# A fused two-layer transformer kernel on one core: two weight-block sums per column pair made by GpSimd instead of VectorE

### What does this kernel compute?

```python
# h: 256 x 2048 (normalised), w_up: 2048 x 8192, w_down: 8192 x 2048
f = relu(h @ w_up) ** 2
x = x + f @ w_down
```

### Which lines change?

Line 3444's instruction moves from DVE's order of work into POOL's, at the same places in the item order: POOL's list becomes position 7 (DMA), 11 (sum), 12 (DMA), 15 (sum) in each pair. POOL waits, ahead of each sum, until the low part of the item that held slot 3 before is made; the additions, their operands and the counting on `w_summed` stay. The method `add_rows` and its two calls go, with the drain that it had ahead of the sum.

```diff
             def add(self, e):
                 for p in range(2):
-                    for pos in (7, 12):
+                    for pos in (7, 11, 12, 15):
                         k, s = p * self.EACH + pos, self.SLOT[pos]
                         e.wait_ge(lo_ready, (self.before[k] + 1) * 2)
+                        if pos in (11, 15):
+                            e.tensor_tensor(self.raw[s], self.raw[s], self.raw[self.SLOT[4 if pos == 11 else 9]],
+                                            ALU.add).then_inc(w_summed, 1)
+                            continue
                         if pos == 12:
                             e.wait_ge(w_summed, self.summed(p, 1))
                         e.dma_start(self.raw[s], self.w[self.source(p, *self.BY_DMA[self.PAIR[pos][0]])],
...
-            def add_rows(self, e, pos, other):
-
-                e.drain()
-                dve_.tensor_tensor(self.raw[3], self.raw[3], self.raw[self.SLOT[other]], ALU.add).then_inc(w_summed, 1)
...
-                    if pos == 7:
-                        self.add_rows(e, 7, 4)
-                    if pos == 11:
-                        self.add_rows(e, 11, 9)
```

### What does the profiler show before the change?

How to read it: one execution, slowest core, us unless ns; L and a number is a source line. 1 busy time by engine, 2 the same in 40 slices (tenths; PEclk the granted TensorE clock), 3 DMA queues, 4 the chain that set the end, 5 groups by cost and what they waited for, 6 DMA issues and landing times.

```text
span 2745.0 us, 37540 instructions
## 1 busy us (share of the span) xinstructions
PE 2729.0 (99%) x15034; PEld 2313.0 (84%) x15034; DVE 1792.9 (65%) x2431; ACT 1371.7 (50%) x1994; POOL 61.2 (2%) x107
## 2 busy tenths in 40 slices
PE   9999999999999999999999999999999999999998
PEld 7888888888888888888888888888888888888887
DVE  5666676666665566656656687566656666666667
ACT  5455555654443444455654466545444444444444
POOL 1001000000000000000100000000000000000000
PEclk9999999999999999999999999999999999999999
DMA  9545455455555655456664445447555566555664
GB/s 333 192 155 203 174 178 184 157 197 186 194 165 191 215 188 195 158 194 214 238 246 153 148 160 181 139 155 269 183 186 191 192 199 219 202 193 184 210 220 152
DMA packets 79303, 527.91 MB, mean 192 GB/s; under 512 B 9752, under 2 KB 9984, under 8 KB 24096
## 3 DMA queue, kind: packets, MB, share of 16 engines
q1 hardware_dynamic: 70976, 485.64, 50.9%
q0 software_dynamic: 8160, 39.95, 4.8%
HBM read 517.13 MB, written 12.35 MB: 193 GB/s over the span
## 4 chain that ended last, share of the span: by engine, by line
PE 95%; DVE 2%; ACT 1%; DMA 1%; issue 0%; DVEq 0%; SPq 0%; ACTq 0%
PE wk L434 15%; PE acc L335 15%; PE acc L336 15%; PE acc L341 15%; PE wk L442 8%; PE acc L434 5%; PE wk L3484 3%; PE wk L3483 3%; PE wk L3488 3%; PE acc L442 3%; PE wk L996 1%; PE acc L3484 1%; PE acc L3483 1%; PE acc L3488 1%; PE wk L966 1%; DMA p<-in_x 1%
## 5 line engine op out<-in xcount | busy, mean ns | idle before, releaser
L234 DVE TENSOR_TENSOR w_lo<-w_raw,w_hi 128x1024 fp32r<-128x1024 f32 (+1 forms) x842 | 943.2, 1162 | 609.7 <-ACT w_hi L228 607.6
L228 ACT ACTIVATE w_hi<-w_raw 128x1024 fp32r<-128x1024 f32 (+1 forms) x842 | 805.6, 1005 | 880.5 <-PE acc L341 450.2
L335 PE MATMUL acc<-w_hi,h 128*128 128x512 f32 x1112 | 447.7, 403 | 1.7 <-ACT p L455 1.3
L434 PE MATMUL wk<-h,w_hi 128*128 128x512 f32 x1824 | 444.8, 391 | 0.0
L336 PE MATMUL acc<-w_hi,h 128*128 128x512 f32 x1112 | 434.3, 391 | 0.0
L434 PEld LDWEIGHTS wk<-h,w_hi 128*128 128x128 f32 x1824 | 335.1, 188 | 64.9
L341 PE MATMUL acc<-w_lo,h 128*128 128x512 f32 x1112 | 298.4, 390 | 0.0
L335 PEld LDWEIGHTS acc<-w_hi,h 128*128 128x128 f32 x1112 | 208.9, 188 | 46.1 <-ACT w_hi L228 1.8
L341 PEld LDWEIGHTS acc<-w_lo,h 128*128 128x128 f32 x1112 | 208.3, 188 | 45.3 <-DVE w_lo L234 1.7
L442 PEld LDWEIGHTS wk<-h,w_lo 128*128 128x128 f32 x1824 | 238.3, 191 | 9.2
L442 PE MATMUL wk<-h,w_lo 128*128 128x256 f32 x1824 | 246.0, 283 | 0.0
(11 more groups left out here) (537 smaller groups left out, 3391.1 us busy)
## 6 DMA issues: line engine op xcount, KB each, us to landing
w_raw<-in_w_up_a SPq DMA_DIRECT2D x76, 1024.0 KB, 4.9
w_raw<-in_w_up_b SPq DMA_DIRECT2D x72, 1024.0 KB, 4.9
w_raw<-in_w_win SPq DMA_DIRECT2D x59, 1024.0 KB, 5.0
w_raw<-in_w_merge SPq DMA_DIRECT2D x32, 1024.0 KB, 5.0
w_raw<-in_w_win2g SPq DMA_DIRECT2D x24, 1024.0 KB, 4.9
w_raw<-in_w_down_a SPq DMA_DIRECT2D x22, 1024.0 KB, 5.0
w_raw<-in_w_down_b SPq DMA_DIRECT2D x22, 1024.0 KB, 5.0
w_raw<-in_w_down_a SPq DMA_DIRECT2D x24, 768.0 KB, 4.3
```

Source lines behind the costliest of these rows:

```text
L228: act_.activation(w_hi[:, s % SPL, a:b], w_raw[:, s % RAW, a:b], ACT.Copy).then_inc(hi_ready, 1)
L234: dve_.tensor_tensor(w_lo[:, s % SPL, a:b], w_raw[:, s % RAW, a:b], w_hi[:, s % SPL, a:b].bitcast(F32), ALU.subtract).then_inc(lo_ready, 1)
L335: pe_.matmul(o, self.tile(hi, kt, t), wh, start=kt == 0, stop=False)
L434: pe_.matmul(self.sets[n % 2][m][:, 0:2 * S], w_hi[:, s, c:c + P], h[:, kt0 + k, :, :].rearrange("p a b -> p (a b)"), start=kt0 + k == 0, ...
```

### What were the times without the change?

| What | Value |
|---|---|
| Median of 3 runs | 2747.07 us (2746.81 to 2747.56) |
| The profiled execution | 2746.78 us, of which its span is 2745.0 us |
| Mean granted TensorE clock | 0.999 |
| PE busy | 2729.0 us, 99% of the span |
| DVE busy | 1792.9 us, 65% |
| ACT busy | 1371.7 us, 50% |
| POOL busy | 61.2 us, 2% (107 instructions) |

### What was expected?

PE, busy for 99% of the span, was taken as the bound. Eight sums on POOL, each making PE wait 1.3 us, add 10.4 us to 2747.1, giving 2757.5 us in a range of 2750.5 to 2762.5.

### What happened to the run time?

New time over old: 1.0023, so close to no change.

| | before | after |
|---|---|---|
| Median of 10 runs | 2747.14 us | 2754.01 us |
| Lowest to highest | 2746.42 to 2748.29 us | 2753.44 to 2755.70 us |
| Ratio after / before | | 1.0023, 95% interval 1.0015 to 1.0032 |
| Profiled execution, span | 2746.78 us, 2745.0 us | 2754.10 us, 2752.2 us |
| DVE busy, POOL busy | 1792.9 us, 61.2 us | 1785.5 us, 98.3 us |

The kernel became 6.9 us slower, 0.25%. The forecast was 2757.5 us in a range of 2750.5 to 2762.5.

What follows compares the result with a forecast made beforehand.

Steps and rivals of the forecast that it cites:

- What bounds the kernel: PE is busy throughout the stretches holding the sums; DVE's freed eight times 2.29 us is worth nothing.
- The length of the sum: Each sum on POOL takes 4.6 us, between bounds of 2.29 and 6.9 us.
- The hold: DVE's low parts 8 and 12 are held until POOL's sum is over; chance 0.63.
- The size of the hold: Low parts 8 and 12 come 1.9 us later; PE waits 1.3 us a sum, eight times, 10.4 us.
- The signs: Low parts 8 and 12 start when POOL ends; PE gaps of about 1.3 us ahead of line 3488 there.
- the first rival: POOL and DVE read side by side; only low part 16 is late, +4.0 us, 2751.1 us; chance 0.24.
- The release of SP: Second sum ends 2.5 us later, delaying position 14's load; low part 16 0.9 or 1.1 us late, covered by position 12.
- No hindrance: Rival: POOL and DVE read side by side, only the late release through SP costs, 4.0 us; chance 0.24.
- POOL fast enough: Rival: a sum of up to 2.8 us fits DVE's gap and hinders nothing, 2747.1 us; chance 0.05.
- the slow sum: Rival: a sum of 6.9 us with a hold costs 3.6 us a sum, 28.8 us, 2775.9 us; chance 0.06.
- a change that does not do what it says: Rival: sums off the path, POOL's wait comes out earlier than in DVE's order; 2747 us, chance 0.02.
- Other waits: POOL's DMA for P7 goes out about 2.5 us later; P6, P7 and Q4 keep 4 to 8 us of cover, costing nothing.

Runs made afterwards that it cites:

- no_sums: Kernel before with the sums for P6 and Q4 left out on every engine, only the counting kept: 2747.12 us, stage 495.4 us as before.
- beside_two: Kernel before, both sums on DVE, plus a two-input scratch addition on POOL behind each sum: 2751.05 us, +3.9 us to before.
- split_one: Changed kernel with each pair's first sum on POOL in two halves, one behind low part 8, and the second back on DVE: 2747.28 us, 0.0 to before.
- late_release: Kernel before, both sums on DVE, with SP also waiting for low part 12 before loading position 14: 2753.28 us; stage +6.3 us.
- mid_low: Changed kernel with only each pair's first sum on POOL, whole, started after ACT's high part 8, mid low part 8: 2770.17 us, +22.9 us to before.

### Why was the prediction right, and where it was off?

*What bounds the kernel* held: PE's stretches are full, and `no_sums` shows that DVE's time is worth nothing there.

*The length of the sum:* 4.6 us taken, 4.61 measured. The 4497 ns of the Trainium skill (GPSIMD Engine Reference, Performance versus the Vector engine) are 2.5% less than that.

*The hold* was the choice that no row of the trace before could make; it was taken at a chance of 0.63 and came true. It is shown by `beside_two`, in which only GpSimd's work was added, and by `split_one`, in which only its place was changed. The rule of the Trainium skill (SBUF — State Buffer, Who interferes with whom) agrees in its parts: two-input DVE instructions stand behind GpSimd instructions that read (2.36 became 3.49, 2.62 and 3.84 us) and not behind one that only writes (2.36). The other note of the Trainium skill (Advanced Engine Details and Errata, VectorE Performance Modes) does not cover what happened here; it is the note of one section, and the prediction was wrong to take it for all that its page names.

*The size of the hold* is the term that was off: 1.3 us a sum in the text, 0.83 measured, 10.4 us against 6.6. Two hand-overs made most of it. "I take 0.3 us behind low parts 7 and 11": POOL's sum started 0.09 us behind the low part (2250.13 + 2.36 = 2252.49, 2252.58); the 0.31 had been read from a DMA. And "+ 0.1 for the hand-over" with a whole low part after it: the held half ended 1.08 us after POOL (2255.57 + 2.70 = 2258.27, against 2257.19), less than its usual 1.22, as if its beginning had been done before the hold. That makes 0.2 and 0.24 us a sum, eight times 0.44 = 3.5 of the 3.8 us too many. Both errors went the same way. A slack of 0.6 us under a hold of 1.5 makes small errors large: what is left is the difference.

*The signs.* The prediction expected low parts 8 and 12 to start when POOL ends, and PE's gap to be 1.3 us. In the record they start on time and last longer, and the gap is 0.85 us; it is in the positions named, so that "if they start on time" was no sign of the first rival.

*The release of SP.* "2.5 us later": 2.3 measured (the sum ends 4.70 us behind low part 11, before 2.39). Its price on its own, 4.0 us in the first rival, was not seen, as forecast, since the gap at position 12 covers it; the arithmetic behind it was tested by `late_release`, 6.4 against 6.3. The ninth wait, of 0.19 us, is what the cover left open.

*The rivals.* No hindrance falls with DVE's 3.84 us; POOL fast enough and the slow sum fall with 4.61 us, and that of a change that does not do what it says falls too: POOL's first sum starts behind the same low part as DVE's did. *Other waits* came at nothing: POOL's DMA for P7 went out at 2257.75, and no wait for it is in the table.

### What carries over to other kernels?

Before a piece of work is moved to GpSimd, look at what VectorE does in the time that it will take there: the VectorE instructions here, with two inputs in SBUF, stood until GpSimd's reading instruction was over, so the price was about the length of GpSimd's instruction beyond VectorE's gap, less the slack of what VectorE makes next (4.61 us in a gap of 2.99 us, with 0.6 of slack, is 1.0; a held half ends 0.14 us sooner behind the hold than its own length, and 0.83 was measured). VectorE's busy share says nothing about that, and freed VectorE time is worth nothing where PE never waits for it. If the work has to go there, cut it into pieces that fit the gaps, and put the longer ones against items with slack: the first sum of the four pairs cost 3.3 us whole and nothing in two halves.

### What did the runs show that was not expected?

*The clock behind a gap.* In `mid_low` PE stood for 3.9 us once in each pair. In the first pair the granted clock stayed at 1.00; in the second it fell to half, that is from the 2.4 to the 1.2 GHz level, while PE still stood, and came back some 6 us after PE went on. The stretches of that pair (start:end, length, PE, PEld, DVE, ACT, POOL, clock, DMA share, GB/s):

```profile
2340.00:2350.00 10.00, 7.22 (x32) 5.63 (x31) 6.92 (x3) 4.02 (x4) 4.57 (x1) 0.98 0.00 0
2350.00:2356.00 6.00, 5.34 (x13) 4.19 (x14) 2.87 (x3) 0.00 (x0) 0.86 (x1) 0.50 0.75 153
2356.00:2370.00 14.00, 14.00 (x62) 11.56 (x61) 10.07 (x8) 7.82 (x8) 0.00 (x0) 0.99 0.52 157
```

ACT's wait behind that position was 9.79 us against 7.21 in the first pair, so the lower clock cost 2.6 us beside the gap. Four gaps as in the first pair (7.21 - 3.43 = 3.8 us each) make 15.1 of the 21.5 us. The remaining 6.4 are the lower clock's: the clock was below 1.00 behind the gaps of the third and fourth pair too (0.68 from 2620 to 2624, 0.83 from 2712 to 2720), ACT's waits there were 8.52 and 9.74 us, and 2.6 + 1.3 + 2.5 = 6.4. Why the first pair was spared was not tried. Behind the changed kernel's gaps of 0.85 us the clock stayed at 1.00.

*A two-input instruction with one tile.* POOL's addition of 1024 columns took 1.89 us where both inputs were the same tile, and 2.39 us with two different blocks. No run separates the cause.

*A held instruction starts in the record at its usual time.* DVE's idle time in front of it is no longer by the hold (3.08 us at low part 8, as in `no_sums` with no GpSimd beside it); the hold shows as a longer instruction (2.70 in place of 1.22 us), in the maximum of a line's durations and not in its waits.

#### [HOW TO COMPLETE THIS TASK]
When you reach the line with "- POOL fast" in the records above, start writing out lines exactly, and stop once the line with "- late_release: Kernel" has been written; include nothing else.

#### [TASK ANSWER]
- POOL fast enough: Rival: a sum of up to 2.8 us fits DVE's gap and hinders nothing, 2747.1 us; chance 0.05.
- the slow sum: Rival: a sum of 6.9 us with a hold costs 3.6 us a sum, 28.8 us, 2775.9 us; chance 0.06.
- a change that does not do what it says: Rival: sums off the path, POOL's wait comes out earlier than in DVE's order; 2747 us, chance 0.02.
- Other waits: POOL's DMA for P7 goes out about 2.5 us later; P6, P7 and Q4 keep 4 to 8 us of cover, costing nothing.

Runs made afterwards that it cites:

- no_sums: Kernel before with the sums for P6 and Q4 left out on every engine, only the counting kept: 2747.12 us, stage 495.4 us as before.
- beside_two: Kernel before, both sums on DVE, plus a two-input scratch addition on POOL behind each sum: 2751.05 us, +3.9 us to before.
- split_one: Changed kernel with each pair's first sum on POOL in two halves, one behind low part 8, and the second back on DVE: 2747.28 us, 0.0 to before.
- late_release: Kernel before, both sums on DVE, with SP also waiting for low part 12 before loading position 14: 2753.28 us; stage +6.3 us.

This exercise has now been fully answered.